TASK REQUIREMENTS: Find each line below that includes "finite", then copy it.
========
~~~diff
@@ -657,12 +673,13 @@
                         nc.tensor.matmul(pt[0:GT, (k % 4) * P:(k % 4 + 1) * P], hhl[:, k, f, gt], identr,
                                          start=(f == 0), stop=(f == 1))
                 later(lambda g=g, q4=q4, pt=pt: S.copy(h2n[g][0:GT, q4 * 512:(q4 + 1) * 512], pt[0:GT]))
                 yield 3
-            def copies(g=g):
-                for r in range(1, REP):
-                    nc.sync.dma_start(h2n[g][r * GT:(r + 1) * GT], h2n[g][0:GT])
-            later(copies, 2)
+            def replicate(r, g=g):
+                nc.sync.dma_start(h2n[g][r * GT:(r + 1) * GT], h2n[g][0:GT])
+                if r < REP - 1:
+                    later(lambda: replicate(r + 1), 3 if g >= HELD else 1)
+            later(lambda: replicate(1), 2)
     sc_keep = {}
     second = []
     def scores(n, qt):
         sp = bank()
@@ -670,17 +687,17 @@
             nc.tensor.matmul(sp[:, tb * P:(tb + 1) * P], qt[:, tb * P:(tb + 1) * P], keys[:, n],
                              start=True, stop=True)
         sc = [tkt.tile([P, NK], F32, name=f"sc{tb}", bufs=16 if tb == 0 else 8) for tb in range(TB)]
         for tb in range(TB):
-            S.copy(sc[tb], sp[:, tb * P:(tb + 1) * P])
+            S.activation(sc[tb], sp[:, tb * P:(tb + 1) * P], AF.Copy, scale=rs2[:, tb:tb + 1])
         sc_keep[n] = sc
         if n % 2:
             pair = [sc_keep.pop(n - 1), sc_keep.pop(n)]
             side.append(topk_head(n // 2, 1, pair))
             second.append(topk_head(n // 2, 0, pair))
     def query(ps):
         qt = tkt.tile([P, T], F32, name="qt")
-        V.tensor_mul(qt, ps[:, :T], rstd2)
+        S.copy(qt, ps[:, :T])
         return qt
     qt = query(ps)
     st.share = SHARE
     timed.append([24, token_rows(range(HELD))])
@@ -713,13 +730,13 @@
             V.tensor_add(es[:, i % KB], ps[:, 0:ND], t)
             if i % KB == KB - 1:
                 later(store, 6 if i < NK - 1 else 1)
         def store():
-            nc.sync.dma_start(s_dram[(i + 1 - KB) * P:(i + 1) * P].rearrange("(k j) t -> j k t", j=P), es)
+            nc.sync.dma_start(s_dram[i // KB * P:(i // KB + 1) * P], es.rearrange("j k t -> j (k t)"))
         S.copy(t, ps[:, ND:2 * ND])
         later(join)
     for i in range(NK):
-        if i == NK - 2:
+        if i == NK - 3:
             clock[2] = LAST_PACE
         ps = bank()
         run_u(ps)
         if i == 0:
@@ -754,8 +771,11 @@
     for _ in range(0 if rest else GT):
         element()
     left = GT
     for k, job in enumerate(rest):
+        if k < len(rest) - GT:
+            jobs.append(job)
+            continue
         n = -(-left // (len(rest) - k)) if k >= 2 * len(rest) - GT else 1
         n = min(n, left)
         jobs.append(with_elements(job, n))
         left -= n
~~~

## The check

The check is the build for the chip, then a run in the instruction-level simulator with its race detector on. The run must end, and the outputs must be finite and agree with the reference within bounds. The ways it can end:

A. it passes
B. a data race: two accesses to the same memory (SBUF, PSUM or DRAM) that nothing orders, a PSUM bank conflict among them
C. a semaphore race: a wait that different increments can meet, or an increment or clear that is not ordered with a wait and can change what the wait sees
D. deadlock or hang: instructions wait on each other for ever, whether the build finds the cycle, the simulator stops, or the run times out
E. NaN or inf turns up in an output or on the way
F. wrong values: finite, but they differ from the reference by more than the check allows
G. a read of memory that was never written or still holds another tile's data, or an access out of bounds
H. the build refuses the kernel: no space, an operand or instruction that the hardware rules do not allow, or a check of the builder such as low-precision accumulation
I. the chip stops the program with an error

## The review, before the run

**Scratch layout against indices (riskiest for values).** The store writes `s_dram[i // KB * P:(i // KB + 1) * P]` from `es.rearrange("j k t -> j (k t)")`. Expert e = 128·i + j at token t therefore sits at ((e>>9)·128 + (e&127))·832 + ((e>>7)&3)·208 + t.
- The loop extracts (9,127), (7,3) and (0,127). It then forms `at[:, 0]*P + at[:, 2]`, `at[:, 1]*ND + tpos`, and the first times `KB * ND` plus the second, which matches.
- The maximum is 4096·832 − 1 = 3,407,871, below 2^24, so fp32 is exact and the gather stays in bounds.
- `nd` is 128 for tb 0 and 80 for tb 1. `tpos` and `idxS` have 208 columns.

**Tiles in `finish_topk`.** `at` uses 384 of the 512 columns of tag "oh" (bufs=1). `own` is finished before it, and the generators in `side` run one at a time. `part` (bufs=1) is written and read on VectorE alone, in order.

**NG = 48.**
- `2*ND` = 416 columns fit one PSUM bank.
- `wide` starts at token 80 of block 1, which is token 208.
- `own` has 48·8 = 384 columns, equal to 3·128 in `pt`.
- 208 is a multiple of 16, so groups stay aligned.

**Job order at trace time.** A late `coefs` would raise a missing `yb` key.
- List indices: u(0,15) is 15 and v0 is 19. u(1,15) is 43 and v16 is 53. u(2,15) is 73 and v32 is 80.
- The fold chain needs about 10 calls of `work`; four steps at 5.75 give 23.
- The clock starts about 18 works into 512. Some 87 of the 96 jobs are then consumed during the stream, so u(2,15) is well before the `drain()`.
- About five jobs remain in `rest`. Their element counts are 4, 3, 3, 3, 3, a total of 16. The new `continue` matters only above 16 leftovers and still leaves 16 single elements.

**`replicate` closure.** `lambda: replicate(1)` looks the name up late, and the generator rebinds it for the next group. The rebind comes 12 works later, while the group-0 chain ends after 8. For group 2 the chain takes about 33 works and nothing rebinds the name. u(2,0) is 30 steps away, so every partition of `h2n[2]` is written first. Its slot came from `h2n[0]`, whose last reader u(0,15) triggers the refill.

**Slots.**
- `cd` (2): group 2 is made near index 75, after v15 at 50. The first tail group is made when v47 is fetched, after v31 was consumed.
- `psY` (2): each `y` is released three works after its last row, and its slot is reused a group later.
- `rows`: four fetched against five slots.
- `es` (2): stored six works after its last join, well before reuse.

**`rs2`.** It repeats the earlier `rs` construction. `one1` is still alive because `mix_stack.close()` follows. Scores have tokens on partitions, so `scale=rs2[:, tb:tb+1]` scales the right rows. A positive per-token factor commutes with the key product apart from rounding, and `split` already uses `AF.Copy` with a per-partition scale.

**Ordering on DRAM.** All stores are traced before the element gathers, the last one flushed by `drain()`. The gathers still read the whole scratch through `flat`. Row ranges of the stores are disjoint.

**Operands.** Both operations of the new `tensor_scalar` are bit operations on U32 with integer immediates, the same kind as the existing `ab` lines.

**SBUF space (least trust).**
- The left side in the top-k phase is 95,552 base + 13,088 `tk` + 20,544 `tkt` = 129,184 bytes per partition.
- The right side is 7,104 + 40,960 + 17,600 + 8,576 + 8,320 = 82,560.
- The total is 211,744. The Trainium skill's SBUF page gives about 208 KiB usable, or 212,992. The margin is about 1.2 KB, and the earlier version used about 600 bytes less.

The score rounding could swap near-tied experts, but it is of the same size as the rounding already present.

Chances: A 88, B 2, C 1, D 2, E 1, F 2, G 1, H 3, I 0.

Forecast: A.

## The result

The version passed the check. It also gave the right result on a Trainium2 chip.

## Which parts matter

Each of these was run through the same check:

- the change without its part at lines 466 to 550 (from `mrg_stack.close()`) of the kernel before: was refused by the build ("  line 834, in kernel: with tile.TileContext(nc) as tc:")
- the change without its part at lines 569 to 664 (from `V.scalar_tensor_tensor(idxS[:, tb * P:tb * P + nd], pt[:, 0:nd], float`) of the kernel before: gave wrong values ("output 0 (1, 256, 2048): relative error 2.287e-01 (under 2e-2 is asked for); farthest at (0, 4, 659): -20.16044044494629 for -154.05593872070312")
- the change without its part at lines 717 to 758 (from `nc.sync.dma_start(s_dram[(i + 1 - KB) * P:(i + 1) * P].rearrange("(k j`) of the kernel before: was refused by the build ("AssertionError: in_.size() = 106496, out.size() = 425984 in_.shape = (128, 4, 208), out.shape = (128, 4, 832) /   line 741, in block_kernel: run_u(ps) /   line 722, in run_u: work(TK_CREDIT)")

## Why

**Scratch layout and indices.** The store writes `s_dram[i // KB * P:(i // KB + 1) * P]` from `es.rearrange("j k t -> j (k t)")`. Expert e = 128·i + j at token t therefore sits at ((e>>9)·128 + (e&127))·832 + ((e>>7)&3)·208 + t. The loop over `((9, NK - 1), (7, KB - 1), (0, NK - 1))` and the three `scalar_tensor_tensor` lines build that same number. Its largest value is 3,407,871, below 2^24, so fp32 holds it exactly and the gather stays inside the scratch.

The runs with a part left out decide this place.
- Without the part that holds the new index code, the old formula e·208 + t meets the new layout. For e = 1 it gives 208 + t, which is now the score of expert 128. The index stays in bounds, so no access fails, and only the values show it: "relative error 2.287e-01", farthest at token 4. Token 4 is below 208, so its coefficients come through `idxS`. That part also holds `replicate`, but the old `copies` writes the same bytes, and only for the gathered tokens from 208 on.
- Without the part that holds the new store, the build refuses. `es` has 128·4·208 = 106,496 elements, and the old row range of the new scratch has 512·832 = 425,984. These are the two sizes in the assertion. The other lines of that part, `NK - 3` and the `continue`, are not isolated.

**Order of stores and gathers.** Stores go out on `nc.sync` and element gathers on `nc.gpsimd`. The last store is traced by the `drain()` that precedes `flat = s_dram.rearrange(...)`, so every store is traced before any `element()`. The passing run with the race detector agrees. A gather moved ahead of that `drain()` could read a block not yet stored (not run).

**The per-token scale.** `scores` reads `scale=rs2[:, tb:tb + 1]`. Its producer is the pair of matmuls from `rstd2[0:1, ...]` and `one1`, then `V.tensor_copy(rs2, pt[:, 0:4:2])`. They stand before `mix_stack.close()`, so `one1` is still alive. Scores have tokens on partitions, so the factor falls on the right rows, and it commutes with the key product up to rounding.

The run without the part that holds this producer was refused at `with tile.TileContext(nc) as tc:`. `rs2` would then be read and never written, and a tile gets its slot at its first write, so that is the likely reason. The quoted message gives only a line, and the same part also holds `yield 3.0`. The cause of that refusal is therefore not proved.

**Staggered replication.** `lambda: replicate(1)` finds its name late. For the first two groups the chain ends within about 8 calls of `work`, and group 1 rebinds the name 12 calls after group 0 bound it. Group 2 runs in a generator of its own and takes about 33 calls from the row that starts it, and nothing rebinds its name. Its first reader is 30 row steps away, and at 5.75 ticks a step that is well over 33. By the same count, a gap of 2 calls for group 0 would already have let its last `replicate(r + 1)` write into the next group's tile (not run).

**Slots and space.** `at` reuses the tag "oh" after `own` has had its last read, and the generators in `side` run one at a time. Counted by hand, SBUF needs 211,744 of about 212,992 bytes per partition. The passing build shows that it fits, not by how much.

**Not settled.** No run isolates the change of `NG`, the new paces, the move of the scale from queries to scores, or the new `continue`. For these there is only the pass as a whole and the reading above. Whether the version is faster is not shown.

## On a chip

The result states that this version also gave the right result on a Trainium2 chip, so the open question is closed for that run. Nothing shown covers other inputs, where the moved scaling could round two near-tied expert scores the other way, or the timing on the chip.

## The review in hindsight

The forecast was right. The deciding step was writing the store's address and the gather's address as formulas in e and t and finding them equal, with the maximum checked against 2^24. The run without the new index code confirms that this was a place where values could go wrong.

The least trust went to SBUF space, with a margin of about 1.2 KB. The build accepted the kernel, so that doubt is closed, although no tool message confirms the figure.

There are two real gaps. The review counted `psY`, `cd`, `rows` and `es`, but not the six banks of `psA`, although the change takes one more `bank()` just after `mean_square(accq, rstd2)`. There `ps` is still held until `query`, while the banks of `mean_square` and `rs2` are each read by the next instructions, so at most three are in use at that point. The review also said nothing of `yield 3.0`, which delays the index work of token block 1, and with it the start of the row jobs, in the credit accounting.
========
EXPECTED ANSWER:
The check is the build for the chip, then a run in the instruction-level simulator with its race detector on. The run must end, and the outputs must be finite and agree with the reference within bounds. The ways it can end:
F. wrong values: finite, but they differ from the reference by more than the check allows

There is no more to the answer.